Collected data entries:
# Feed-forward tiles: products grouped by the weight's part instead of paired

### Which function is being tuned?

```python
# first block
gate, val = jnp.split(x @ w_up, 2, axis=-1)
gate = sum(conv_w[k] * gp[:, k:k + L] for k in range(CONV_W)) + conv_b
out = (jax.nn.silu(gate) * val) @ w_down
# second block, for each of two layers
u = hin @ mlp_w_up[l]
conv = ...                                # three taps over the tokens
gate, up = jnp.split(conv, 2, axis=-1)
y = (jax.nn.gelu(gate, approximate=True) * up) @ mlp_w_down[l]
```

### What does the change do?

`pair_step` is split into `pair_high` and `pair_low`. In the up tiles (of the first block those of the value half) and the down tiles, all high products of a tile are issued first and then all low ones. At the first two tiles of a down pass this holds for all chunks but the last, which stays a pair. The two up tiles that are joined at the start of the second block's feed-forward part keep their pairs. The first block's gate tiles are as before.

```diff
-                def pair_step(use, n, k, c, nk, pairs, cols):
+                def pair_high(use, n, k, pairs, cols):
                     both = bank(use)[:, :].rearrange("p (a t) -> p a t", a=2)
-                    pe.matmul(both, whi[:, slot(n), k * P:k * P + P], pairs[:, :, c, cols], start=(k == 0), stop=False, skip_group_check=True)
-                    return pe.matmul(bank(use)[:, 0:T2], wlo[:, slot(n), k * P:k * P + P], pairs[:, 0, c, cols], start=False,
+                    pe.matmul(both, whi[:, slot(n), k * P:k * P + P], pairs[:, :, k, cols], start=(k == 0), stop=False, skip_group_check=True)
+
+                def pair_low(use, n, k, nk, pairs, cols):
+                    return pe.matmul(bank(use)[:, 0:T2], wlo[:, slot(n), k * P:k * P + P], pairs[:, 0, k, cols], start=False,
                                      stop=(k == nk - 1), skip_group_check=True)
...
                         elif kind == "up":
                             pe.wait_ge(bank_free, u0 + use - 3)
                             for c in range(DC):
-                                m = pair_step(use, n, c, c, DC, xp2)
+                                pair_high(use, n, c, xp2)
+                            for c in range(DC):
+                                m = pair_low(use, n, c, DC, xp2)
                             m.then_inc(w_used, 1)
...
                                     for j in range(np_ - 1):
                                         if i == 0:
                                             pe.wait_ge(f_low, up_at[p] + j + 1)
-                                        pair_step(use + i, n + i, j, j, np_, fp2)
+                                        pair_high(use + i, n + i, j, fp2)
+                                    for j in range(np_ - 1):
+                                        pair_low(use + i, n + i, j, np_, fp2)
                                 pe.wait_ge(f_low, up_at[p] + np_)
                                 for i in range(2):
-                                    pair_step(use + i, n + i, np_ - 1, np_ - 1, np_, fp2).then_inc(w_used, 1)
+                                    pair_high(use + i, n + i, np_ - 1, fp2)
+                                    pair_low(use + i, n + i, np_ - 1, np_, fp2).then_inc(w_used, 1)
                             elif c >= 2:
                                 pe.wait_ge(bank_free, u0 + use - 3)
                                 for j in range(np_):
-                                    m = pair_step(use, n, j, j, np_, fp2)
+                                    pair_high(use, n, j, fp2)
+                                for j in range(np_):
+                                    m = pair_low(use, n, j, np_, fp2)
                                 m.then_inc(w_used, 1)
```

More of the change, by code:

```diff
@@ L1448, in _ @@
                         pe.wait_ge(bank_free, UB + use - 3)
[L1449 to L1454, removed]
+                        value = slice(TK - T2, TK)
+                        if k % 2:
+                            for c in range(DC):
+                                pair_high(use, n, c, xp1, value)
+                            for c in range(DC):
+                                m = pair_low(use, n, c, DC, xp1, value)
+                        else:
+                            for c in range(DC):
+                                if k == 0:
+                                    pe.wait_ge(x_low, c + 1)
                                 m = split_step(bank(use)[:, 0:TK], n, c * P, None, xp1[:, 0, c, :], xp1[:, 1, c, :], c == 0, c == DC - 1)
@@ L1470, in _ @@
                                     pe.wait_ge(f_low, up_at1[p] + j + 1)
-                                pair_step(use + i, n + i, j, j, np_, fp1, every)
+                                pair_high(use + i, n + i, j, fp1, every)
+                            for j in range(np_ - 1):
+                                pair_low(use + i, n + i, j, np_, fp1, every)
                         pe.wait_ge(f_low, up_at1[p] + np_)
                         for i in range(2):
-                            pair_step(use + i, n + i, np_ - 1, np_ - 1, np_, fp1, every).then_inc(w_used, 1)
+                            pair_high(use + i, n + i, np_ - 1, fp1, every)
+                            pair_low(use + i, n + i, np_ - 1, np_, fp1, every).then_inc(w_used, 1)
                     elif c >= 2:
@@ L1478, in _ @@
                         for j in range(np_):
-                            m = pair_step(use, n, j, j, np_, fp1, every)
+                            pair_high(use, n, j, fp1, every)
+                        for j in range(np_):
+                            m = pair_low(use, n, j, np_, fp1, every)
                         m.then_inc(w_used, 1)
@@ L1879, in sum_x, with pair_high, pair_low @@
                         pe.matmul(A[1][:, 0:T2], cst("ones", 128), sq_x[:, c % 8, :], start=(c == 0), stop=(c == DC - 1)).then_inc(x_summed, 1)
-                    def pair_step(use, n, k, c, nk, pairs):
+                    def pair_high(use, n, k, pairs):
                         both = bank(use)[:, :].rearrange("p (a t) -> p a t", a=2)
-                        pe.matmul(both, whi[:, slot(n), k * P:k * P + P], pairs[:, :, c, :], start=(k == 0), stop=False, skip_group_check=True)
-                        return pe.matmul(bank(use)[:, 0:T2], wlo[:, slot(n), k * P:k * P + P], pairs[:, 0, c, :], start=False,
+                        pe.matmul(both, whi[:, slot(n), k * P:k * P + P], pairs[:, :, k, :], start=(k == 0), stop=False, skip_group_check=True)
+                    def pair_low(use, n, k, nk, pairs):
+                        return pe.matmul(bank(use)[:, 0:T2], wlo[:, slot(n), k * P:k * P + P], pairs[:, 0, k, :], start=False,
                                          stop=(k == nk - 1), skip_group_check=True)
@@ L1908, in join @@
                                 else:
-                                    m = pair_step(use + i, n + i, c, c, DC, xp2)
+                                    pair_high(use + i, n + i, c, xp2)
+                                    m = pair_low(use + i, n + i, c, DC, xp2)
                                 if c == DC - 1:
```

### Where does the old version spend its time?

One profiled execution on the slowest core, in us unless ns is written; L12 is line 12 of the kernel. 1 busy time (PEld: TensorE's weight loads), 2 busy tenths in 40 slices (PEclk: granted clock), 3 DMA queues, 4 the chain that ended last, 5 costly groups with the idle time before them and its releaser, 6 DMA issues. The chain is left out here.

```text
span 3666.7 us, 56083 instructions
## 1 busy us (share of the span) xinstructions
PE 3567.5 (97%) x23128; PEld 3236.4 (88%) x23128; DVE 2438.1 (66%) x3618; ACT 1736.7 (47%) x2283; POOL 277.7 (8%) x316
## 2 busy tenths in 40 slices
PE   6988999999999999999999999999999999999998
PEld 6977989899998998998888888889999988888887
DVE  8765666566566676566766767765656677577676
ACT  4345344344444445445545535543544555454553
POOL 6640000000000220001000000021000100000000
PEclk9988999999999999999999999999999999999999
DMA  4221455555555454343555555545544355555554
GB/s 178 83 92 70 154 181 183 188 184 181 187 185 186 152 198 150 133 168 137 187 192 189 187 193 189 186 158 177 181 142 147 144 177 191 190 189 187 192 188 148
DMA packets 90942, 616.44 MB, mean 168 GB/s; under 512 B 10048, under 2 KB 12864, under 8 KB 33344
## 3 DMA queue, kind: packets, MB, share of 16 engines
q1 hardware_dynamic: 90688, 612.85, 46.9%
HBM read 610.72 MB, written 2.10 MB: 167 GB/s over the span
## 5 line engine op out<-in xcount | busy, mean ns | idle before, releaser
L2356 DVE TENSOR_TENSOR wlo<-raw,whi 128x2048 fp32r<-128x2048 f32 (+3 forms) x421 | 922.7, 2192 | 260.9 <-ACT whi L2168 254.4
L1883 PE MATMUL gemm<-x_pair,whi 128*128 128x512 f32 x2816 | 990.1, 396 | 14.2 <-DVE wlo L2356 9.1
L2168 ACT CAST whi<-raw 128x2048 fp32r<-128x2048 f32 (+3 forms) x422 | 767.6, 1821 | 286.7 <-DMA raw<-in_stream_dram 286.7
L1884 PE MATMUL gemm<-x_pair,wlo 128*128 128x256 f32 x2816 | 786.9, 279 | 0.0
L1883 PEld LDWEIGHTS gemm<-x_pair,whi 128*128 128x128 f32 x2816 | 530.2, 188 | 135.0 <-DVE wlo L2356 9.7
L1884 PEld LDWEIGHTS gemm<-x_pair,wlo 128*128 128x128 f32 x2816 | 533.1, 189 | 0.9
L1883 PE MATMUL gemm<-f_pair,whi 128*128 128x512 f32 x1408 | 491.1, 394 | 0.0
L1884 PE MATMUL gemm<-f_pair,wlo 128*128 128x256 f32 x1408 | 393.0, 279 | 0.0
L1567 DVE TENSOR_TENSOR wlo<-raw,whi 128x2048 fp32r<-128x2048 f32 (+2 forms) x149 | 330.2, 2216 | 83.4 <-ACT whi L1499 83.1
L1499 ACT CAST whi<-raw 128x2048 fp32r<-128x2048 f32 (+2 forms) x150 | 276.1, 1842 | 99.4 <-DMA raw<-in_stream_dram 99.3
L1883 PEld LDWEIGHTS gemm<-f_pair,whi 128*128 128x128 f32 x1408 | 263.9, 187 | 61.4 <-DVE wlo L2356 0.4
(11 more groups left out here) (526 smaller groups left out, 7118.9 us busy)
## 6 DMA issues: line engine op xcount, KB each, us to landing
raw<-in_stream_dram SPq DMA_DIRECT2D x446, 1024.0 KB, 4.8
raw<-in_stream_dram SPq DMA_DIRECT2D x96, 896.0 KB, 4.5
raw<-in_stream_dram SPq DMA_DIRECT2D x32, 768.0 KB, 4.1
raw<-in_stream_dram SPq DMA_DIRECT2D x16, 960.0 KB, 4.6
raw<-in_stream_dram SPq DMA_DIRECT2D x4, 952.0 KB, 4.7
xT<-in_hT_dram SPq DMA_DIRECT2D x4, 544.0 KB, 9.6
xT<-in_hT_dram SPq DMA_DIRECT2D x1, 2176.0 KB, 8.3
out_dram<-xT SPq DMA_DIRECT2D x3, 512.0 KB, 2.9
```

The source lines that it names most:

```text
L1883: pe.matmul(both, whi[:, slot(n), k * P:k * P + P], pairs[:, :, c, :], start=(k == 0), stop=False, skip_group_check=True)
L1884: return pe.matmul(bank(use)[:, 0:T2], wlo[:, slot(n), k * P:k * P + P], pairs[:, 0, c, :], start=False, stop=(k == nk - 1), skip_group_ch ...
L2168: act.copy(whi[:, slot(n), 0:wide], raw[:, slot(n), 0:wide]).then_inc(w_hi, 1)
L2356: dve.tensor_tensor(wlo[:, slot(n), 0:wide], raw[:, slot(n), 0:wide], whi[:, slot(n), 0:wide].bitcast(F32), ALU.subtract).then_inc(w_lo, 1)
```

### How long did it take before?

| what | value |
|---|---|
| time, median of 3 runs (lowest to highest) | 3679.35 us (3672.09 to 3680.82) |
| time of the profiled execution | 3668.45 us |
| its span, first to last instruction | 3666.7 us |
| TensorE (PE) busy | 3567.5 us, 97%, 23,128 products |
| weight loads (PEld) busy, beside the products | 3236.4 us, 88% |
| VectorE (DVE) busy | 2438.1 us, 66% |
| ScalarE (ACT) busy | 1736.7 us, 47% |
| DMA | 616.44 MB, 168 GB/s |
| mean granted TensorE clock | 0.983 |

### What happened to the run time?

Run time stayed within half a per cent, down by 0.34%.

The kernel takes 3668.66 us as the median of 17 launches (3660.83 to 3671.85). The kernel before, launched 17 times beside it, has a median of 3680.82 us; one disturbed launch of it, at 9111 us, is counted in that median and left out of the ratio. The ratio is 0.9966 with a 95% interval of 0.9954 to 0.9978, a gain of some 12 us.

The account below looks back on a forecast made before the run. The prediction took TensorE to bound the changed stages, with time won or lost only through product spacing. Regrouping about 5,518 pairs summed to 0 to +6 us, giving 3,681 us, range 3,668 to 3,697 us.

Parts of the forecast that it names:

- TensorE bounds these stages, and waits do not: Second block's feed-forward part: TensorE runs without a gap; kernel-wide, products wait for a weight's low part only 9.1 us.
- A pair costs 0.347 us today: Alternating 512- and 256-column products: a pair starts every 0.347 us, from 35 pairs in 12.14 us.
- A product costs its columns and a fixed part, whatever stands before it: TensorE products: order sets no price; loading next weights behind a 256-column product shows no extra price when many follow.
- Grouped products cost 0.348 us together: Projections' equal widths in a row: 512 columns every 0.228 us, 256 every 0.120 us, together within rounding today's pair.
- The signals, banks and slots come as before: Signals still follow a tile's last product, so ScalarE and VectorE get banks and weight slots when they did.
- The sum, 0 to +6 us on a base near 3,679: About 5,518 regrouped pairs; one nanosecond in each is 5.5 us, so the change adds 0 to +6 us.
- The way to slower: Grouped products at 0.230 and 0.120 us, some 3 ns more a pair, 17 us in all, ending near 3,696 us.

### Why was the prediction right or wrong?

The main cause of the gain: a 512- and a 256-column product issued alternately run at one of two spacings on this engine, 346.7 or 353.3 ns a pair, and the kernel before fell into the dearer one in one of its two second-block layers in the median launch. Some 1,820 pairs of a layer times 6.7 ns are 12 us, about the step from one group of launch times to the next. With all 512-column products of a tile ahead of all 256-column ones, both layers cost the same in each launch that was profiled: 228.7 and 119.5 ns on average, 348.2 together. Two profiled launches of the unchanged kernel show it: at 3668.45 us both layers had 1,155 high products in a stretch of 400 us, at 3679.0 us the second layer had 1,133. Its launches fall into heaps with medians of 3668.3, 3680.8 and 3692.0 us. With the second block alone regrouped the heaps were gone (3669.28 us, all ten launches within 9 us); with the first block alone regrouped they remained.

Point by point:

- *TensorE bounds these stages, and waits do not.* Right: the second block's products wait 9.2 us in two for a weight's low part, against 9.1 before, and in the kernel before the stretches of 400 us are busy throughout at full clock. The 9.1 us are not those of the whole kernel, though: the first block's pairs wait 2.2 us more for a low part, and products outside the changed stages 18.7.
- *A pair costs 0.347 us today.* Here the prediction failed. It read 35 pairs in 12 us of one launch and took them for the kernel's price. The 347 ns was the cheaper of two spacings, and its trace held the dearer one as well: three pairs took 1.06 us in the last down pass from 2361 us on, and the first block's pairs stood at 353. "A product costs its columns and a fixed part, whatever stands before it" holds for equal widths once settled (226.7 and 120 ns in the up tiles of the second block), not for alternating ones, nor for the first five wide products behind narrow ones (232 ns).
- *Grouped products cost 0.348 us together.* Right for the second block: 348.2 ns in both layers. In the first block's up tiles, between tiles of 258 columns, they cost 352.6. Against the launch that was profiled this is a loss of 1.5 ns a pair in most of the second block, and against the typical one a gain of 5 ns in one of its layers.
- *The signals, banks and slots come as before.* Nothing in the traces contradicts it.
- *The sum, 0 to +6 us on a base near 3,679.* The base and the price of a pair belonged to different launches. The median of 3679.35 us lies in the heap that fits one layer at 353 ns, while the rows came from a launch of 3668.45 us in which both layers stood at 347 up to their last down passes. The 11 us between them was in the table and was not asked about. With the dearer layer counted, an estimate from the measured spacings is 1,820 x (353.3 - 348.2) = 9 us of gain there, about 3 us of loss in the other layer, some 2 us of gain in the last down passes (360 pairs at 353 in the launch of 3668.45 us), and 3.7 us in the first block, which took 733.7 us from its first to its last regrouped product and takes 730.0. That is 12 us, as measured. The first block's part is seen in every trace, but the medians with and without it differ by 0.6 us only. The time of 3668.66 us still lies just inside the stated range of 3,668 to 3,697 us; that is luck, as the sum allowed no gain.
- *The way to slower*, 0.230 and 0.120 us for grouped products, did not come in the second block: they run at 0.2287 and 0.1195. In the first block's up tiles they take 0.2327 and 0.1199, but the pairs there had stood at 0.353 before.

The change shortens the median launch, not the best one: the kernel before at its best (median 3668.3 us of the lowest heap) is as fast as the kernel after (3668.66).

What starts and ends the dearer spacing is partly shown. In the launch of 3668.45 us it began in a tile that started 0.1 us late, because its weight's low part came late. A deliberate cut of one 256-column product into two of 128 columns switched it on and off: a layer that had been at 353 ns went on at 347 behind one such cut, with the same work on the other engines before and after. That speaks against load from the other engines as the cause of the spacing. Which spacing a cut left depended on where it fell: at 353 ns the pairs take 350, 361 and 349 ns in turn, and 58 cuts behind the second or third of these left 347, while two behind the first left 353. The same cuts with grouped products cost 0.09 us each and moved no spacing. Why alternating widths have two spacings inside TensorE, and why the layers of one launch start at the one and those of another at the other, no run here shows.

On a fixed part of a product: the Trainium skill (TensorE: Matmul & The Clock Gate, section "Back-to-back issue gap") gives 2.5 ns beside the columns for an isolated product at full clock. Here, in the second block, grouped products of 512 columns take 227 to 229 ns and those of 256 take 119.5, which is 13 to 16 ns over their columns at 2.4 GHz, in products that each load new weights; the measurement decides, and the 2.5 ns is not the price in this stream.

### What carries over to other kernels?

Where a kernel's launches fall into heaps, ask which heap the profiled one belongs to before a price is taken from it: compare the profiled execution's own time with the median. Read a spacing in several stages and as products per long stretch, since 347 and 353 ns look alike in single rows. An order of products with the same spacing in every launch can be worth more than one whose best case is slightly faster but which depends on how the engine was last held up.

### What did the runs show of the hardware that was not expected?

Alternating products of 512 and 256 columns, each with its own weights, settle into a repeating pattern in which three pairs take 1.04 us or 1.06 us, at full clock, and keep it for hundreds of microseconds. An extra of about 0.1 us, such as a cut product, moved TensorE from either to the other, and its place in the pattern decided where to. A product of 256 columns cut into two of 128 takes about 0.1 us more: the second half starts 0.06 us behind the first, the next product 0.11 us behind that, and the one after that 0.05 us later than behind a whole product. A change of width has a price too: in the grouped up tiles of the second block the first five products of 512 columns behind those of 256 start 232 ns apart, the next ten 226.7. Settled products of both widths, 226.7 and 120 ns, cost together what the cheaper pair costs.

§ **Task brief**:
Extract from the records above the lines from the one containing "- The sum, 0" to the one containing "### Why was the prediction right or wrong?", both lines included, exactly as they appear and with nothing else.

§ **Output of the task**:
- The sum, 0 to +6 us on a base near 3,679: About 5,518 regrouped pairs; one nanosecond in each is 5.5 us, so the change adds 0 to +6 us.
- The way to slower: Grouped products at 0.230 and 0.120 us, some 3 ns more a pair, 17 us in all, ending near 3,696 us.

### Why was the prediction right or wrong?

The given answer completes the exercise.